Start of Block

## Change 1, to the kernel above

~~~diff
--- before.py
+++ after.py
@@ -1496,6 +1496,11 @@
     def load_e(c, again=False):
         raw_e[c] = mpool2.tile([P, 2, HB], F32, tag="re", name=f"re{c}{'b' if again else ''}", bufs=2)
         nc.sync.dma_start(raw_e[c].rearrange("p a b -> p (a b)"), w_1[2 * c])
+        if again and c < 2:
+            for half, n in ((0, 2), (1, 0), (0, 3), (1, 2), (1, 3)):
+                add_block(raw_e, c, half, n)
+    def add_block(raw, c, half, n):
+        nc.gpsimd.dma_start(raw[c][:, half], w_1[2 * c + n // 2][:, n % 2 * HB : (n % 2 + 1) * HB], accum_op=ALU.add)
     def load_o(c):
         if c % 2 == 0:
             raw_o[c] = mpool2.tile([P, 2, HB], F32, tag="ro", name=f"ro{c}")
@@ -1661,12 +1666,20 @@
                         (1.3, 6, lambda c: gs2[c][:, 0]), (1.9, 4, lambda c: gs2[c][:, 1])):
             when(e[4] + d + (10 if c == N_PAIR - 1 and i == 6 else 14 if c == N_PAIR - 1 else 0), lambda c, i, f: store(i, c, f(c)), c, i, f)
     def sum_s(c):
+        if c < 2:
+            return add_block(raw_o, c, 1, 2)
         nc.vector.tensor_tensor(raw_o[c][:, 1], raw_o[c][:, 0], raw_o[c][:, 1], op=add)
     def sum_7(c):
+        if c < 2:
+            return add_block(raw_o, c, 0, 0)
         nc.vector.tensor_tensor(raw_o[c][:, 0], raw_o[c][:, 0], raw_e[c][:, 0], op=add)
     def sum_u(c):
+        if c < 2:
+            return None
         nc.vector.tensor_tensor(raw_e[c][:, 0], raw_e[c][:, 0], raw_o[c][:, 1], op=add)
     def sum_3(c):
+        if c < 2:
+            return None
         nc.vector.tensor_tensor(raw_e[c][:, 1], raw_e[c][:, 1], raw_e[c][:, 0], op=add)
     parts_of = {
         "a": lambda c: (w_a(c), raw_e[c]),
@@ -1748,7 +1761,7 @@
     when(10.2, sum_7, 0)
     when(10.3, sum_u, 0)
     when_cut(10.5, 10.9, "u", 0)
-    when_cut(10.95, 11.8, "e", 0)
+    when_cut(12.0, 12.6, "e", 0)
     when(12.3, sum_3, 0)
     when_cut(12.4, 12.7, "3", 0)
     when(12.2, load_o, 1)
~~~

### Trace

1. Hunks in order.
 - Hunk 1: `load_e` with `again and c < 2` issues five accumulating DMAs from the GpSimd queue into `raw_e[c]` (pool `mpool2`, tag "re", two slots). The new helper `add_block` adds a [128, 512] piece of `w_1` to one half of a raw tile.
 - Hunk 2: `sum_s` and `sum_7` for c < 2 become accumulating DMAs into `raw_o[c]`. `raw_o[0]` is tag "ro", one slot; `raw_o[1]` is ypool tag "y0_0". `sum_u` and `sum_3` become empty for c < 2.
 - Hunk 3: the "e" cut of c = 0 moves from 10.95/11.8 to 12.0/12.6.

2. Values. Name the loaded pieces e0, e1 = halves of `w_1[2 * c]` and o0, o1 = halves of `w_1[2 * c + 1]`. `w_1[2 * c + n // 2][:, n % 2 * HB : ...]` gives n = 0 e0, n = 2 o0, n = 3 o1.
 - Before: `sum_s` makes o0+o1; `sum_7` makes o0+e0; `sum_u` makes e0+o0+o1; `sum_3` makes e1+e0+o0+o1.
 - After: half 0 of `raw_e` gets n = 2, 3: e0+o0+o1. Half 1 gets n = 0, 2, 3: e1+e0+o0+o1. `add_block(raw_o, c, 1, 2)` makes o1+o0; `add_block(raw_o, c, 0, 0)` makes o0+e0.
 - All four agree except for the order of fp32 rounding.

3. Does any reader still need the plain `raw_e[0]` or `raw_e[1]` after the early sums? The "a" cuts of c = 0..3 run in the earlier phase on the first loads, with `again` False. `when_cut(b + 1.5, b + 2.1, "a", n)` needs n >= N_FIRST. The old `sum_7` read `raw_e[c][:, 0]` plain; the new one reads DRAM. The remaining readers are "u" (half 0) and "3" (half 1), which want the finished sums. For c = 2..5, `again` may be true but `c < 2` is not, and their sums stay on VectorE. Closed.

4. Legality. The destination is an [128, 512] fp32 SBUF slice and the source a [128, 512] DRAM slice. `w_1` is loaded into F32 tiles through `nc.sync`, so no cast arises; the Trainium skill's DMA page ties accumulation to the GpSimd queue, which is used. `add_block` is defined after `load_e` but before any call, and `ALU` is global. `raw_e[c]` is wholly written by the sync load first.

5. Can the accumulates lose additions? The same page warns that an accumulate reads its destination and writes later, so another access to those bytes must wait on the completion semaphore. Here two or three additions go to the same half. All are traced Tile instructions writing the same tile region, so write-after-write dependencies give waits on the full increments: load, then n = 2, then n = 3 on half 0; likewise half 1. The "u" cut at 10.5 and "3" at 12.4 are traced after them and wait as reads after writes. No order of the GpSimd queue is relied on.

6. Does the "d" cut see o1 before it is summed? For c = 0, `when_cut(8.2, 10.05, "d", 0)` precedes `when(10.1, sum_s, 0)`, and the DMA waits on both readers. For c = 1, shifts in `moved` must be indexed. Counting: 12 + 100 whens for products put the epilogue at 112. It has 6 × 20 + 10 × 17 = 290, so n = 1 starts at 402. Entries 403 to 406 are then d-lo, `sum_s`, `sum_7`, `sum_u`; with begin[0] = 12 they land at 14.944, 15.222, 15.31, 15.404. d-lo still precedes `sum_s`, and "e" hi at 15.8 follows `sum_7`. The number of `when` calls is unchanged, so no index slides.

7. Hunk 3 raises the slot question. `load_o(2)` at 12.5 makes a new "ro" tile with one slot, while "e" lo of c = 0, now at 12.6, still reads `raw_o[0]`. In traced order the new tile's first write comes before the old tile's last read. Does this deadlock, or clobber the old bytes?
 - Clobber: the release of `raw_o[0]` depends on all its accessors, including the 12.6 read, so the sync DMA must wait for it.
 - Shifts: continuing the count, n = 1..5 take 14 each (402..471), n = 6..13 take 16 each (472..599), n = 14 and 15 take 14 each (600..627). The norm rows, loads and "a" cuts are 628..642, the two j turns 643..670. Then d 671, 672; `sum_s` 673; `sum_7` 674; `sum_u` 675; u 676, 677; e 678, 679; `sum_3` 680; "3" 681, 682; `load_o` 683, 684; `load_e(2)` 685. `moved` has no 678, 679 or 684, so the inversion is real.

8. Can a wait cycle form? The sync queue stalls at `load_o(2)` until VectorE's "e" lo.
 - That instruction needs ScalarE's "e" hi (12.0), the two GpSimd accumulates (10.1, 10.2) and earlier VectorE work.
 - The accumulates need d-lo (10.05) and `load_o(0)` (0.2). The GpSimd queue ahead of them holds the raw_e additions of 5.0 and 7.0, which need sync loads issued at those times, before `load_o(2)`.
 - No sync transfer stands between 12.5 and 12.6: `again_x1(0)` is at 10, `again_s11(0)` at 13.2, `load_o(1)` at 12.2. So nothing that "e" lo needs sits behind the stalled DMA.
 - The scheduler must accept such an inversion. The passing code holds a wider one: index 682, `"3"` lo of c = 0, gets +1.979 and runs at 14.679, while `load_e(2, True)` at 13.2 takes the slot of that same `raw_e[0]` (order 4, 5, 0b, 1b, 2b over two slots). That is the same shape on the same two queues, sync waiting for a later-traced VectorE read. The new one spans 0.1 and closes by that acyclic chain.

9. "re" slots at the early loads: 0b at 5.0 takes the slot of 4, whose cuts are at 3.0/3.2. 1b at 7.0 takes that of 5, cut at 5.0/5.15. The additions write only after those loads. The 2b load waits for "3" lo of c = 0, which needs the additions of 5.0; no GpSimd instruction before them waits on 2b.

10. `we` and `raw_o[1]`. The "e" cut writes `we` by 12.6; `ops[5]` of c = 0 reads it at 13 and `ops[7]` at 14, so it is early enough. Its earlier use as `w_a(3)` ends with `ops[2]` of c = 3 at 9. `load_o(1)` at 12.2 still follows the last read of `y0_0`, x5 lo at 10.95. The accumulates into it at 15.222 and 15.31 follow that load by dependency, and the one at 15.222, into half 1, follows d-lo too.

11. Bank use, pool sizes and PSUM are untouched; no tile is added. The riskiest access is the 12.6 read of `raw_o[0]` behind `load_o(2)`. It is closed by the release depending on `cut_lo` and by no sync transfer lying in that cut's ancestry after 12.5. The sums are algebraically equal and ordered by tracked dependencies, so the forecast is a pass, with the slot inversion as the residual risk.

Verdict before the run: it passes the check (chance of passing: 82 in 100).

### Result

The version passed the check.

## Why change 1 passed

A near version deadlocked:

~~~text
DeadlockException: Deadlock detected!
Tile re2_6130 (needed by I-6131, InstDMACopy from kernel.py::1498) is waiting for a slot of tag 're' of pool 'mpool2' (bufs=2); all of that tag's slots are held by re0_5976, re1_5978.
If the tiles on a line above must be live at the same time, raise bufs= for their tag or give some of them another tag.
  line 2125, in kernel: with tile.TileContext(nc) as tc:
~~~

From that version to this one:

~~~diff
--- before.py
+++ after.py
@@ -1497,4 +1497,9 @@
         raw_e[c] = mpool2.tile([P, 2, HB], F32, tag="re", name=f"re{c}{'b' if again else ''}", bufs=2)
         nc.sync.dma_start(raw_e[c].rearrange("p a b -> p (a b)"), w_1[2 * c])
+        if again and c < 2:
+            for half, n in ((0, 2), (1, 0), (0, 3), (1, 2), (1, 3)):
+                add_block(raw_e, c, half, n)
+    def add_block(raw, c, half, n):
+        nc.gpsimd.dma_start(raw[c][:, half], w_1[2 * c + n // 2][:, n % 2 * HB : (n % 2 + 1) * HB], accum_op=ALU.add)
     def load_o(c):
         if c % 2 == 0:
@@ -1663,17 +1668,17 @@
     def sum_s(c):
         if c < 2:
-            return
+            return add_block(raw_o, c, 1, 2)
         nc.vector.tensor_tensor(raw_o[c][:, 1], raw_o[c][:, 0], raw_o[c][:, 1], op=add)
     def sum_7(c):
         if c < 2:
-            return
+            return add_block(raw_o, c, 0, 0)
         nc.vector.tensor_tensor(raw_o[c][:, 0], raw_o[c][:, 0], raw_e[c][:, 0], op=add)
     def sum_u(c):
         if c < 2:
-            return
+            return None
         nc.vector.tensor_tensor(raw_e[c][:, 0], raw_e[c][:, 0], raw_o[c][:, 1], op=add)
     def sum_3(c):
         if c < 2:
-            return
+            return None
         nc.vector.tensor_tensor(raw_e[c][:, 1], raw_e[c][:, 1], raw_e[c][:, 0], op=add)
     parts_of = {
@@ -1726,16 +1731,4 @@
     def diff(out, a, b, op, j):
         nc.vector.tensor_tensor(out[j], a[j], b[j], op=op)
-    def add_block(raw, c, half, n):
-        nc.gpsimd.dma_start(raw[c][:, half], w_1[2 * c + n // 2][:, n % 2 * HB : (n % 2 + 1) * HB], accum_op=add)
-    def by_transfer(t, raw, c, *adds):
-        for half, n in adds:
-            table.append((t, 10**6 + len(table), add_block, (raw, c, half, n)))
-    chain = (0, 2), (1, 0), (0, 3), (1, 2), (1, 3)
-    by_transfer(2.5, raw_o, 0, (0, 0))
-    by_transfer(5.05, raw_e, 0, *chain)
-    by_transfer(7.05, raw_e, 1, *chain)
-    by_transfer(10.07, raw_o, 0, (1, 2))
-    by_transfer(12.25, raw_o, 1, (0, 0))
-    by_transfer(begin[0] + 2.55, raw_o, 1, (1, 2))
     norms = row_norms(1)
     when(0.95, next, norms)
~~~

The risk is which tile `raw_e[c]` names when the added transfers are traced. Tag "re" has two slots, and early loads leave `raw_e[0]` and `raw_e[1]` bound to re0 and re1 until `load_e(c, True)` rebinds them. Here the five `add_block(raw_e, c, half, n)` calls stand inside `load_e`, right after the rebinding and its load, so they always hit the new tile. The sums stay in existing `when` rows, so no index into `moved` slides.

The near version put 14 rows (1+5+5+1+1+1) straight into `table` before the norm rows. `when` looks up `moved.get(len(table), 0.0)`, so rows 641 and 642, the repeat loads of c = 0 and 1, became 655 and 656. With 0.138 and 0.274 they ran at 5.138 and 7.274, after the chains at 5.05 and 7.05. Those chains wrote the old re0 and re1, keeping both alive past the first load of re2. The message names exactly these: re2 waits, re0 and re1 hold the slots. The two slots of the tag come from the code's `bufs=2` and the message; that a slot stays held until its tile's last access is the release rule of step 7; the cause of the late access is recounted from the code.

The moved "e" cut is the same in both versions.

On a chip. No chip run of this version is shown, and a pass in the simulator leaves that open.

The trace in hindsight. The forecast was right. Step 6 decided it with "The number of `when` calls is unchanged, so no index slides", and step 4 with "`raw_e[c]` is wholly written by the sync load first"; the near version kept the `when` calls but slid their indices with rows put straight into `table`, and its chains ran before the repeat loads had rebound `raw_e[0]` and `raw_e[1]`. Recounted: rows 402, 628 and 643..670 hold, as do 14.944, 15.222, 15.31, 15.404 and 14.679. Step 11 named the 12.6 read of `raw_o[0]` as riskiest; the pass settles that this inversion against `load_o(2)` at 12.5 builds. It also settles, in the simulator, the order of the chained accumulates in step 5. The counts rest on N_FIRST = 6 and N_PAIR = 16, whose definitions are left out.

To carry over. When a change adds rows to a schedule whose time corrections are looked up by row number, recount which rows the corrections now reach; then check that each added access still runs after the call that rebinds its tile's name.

End of Block

▶ [Exercise]: Lines above with the string "lambda" need to be found and copied.

▶ [Exercise result]:
                         (1.3, 6, lambda c: gs2[c][:, 0]), (1.9, 4, lambda c: gs2[c][:, 1])):
             when(e[4] + d + (10 if c == N_PAIR - 1 and i == 6 else 14 if c == N_PAIR - 1 else 0), lambda c, i, f: store(i, c, f(c)), c, i, f)
         "a": lambda c: (w_a(c), raw_e[c]),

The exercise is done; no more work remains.